(Data entries)
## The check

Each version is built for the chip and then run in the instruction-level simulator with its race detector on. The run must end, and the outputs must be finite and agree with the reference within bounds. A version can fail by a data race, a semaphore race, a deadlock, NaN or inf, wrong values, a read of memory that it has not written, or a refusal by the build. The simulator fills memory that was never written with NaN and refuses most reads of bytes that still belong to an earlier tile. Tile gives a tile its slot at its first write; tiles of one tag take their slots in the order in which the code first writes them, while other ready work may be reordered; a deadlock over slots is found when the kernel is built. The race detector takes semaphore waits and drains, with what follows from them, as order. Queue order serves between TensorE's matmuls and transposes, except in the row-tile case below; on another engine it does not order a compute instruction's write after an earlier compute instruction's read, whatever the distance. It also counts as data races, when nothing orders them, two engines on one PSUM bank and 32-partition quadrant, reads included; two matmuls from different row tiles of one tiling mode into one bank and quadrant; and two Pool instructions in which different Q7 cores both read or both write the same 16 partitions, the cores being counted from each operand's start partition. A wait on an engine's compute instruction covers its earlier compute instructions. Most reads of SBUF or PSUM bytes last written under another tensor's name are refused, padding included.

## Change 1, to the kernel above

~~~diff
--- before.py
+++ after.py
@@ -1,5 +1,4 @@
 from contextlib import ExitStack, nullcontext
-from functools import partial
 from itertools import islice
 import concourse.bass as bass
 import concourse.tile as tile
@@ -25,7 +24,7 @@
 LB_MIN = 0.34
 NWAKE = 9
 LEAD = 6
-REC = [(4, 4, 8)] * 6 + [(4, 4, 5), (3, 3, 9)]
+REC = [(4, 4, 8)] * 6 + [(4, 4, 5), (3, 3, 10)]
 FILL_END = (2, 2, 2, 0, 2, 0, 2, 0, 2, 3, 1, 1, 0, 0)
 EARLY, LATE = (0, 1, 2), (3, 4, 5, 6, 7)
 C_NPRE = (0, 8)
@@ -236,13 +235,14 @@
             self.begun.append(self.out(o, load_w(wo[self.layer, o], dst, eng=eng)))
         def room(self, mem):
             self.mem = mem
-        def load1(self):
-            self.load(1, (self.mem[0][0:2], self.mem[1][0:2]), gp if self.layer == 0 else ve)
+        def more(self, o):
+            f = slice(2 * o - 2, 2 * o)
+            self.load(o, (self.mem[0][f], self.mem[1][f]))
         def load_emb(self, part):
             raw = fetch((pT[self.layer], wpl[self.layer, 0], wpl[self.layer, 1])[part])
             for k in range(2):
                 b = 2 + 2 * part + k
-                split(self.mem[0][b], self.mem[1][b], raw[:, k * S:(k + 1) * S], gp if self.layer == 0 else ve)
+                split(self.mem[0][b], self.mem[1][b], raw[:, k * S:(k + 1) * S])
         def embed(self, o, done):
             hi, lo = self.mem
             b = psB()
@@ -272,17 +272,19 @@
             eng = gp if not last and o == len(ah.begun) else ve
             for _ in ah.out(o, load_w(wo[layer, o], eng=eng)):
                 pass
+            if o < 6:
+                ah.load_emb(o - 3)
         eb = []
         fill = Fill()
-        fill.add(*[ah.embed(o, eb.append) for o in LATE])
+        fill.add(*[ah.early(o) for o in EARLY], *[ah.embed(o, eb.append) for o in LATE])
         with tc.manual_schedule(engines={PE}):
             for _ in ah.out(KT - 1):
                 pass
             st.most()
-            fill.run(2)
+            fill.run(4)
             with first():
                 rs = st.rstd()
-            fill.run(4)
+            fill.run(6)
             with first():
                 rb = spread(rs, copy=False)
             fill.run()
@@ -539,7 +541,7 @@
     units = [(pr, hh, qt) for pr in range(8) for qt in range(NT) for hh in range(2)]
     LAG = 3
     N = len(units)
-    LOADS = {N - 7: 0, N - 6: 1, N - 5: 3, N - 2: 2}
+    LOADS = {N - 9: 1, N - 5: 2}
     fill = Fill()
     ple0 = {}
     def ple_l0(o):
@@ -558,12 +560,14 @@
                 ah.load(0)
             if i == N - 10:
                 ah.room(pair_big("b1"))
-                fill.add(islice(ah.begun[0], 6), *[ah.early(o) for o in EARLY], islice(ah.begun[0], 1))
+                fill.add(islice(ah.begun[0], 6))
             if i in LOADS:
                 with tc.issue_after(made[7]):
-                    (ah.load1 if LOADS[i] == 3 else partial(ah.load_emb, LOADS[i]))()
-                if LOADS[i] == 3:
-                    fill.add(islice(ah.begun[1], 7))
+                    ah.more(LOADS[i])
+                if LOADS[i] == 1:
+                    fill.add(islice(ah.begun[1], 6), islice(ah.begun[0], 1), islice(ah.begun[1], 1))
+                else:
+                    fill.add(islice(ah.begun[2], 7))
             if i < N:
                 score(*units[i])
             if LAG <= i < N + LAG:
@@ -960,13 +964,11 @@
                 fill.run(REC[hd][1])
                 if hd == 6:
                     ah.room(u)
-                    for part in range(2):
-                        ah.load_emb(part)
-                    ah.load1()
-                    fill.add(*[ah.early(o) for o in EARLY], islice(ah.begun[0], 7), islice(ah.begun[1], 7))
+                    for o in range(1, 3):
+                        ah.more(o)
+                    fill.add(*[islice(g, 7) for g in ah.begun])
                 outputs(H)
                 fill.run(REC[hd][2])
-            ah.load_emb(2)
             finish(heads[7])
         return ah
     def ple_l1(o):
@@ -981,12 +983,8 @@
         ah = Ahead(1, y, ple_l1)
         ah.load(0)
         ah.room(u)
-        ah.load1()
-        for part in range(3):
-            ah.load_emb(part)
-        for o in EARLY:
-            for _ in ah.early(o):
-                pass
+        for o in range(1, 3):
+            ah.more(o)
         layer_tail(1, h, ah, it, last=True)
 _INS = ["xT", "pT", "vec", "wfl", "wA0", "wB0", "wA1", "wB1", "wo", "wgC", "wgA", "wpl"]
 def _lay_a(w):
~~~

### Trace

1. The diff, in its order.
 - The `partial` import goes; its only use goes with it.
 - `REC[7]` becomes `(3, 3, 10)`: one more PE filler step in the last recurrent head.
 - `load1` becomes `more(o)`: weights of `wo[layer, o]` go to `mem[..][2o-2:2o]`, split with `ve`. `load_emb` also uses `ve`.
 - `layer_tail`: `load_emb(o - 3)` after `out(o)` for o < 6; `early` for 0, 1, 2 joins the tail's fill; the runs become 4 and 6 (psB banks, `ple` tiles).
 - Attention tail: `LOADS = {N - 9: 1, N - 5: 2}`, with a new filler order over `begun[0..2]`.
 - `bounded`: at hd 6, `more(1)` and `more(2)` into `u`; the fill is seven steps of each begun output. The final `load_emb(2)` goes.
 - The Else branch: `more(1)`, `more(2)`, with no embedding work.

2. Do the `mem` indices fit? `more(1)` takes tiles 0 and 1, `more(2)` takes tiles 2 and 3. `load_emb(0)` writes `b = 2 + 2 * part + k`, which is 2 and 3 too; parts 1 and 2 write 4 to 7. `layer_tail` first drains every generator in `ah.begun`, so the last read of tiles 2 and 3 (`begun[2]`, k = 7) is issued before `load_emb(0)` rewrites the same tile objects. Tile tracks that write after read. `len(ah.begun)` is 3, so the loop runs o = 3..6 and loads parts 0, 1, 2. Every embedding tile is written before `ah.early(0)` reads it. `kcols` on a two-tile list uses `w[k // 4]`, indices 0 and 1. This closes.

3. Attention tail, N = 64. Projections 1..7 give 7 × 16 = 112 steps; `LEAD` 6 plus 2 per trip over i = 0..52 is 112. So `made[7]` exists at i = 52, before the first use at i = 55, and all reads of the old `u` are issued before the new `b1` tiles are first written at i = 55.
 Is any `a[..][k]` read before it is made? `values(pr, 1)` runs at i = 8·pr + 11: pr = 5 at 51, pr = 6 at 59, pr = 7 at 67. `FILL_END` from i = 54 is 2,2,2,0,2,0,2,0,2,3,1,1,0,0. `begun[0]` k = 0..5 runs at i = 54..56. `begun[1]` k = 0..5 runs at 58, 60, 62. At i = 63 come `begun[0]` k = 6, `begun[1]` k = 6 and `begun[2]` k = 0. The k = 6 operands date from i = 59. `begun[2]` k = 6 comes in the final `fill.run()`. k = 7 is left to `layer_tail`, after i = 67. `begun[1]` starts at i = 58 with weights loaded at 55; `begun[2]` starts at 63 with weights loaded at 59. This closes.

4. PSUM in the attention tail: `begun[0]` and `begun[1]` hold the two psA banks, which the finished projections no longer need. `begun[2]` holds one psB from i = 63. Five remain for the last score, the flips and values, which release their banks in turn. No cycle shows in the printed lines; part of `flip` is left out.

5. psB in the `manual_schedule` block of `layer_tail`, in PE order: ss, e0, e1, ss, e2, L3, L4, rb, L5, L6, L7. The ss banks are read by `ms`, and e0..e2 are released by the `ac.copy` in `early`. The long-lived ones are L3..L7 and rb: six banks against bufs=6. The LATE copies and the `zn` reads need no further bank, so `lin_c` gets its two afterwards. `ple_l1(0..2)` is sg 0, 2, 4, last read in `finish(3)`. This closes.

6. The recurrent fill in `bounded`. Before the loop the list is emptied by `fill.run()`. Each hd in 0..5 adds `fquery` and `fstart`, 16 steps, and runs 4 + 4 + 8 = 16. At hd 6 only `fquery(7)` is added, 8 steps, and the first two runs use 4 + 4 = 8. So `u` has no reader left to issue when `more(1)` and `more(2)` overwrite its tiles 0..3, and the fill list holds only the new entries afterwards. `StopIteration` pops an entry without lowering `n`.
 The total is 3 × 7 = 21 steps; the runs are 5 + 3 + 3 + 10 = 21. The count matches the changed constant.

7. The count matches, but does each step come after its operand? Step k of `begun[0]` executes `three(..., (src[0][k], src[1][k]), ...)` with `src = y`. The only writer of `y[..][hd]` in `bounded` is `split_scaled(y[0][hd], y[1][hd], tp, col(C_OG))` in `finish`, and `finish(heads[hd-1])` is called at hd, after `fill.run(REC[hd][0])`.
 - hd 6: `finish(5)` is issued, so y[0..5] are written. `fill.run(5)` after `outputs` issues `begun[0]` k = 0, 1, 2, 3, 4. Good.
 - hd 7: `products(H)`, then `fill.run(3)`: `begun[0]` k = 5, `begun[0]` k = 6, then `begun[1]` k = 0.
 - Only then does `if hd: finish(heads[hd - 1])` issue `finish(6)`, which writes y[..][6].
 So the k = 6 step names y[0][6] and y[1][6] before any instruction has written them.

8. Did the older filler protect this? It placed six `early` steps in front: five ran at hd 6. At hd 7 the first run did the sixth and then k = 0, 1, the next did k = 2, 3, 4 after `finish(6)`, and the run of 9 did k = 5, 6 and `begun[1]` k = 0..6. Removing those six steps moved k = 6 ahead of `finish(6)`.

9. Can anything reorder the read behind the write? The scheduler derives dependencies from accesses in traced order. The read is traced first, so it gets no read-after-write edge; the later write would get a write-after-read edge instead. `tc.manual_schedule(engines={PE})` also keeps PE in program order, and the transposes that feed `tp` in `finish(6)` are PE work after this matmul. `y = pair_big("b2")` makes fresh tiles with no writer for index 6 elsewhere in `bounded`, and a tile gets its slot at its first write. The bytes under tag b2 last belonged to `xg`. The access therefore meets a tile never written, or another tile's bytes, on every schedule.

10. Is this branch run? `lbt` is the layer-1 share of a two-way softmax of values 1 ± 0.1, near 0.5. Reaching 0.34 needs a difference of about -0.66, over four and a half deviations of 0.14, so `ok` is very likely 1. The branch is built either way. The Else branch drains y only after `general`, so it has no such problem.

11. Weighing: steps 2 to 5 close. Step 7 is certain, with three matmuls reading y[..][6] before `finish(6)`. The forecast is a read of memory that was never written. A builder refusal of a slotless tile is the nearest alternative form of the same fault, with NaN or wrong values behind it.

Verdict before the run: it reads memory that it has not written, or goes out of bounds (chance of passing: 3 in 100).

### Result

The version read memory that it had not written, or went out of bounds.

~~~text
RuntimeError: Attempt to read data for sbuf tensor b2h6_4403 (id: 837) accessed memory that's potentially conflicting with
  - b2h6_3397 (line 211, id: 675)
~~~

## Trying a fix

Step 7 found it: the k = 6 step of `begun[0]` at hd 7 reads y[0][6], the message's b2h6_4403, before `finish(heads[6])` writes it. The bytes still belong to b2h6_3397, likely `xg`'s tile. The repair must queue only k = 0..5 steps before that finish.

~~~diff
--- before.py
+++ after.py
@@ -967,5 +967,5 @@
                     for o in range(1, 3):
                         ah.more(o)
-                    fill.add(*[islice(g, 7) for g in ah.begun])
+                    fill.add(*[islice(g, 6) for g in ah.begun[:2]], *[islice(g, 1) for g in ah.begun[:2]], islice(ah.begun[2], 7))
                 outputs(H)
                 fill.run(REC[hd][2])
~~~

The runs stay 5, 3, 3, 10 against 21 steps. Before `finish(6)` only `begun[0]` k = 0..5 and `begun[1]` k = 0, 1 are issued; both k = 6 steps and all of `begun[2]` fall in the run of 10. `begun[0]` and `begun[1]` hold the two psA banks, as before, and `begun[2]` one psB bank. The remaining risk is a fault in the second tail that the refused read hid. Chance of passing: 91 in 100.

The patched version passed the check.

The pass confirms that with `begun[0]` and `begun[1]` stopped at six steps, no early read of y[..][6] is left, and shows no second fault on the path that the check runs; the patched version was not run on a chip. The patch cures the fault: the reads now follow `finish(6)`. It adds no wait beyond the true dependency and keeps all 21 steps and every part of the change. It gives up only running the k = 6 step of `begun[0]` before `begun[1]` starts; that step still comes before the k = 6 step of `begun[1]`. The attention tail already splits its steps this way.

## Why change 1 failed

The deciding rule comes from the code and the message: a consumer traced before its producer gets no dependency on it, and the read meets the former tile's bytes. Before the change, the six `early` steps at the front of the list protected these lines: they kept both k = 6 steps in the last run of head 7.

Task statement
Each line above that contains "branch" must be copied out.

Response to the exercise
 - The Else branch: `more(1)`, `more(2)`, with no embedding work.
10. Is this branch run? `lbt` is the layer-1 share of a two-way softmax of values 1 ± 0.1, near 0.5. Reaching 0.34 needs a difference of about -0.66, over four and a half deviations of 0.14, so `ok` is very likely 1. The branch is built either way. The Else branch drains y only after `general`, so it has no such problem.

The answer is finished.